### EXERCISE BRIEF
Wherever a line in the data holds the word "return", pull that line out.

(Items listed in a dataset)

————————

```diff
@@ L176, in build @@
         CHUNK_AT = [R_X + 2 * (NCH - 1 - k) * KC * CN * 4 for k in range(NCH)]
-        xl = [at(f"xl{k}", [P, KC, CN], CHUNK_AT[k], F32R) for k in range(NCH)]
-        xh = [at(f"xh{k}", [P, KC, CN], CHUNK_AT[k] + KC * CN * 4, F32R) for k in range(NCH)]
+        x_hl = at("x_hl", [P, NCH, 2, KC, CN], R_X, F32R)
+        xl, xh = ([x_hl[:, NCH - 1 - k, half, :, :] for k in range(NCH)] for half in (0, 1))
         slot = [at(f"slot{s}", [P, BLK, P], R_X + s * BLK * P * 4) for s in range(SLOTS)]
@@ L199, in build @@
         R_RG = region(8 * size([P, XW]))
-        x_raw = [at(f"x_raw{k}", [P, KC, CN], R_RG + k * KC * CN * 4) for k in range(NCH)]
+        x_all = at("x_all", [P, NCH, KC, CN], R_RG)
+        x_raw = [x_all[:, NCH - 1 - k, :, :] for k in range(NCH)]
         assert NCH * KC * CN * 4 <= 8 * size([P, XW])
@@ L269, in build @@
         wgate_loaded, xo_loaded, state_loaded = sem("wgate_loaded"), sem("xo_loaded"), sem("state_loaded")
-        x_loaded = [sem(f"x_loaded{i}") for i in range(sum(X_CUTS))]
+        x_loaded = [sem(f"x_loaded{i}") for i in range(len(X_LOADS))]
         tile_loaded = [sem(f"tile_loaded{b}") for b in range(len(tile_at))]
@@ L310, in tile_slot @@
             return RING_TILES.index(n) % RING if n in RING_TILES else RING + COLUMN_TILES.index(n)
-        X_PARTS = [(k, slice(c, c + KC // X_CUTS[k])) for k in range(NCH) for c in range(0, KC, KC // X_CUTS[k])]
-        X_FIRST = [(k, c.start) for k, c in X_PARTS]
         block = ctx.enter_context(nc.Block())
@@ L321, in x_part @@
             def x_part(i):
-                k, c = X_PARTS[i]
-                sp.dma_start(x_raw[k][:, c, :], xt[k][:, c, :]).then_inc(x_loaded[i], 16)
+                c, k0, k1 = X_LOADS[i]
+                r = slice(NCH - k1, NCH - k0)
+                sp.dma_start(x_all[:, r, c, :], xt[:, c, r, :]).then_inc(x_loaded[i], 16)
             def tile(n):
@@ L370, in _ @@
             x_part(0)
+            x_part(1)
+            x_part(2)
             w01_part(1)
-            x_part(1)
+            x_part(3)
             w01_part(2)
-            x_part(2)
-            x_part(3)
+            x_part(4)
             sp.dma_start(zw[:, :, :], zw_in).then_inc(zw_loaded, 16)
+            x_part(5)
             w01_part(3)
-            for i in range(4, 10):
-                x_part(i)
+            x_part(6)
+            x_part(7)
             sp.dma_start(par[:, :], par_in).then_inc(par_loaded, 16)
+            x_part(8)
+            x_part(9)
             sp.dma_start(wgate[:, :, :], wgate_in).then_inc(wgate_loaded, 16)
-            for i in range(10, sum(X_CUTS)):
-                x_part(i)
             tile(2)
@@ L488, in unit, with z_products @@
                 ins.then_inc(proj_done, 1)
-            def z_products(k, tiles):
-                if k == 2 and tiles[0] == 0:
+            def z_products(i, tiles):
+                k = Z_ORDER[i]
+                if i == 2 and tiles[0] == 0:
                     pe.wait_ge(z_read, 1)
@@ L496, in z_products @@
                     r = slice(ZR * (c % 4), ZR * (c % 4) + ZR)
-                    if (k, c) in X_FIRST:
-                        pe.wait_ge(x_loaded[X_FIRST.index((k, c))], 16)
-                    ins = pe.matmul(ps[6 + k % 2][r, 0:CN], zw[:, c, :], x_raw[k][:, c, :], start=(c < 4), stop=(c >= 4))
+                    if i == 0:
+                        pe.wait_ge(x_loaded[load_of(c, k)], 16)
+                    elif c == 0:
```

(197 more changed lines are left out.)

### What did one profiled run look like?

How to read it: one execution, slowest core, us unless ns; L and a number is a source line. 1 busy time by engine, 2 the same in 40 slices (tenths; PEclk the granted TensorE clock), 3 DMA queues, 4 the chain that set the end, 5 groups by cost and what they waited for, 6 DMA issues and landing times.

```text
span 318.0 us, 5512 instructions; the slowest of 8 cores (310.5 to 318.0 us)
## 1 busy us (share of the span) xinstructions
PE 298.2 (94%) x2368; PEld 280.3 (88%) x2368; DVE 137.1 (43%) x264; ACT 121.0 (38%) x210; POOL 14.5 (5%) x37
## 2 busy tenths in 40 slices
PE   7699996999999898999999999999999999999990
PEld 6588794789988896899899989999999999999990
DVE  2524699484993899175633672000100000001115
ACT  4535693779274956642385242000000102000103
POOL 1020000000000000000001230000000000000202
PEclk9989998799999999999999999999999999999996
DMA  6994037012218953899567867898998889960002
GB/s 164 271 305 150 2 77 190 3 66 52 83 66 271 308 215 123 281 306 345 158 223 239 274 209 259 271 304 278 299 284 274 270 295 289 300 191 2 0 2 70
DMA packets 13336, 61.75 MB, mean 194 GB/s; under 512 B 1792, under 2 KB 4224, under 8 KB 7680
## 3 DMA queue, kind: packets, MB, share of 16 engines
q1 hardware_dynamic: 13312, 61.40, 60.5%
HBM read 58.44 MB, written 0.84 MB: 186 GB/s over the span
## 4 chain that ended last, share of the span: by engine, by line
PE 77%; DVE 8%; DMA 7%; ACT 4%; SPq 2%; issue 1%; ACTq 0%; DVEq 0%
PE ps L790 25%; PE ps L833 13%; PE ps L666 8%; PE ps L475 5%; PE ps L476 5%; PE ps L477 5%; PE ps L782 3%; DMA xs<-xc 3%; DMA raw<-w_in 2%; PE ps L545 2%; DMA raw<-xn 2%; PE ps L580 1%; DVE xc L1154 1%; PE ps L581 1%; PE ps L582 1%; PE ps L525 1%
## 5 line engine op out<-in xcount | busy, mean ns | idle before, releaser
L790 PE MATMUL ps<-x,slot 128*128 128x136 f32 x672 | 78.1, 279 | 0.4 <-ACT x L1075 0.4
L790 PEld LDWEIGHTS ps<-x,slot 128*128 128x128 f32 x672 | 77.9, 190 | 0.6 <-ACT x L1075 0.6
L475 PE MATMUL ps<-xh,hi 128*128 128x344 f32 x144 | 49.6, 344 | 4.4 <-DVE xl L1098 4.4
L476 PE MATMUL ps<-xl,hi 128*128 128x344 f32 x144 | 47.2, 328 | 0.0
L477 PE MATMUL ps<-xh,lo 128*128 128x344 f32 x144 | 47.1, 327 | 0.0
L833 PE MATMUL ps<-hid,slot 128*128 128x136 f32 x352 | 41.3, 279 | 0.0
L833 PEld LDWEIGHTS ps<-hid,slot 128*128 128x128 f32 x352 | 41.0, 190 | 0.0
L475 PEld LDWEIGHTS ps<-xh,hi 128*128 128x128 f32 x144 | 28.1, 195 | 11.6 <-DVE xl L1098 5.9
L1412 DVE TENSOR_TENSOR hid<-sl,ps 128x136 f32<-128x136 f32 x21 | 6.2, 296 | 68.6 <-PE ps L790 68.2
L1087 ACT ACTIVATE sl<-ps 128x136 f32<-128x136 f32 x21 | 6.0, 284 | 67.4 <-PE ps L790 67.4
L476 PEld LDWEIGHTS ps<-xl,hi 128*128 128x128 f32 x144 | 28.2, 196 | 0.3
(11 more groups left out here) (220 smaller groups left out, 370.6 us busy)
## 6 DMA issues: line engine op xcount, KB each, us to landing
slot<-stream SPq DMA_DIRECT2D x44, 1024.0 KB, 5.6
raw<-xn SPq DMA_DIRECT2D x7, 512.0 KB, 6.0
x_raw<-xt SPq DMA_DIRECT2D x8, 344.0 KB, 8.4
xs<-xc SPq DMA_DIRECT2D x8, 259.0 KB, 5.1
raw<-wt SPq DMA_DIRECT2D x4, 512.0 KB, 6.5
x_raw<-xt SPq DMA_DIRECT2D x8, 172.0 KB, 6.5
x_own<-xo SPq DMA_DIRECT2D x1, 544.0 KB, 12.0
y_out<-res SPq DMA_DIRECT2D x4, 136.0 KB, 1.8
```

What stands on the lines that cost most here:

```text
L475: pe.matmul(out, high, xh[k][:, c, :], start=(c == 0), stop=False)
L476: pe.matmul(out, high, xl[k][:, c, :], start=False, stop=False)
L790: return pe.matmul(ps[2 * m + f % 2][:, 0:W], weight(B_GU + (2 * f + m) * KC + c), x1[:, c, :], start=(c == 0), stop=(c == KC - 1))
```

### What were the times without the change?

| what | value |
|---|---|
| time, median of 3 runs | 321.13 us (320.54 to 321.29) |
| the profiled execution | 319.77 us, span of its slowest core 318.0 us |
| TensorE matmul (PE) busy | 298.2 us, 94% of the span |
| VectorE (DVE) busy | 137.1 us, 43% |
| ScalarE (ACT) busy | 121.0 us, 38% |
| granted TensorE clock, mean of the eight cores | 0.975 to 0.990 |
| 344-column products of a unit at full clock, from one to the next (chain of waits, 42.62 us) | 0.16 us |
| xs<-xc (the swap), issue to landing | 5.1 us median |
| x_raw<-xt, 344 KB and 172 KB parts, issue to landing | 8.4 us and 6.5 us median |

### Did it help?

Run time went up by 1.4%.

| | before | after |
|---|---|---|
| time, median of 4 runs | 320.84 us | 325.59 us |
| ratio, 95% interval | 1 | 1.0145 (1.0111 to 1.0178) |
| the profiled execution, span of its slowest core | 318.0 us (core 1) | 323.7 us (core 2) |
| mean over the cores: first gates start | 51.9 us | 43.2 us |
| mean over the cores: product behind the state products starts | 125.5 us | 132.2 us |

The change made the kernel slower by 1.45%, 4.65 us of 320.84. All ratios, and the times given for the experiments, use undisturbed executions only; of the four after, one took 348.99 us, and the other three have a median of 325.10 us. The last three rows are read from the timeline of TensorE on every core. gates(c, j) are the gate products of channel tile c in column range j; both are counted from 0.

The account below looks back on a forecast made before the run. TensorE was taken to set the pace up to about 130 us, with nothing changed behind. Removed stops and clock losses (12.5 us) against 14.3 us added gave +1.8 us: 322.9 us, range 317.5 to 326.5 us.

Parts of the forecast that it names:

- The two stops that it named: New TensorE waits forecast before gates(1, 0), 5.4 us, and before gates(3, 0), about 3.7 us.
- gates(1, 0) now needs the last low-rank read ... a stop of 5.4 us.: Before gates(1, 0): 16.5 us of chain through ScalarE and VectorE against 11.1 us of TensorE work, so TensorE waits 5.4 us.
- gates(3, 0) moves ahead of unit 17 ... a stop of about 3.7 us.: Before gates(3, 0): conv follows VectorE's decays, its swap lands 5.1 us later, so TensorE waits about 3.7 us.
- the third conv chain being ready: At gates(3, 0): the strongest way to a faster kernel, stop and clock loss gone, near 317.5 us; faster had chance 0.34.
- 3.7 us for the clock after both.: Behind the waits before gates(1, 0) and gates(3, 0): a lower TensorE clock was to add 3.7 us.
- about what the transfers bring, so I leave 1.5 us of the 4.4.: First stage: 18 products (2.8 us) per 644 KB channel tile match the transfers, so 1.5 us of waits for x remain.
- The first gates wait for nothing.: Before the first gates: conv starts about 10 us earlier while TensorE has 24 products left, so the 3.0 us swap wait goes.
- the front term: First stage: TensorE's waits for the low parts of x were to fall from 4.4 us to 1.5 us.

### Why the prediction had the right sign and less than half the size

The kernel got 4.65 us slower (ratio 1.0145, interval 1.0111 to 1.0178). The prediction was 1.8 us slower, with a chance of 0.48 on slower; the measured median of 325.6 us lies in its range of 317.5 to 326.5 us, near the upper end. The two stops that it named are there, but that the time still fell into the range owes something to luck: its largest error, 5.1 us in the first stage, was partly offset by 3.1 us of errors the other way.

————————

### OUTPUT BELOW
             return RING_TILES.index(n) % RING if n in RING_TILES else RING + COLUMN_TILES.index(n)
L790: return pe.matmul(ps[2 * m + f % 2][:, 0:W], weight(B_GU + (2 * f + m) * KC + c), x1[:, c, :], start=(c == 0), stop=(c == KC - 1))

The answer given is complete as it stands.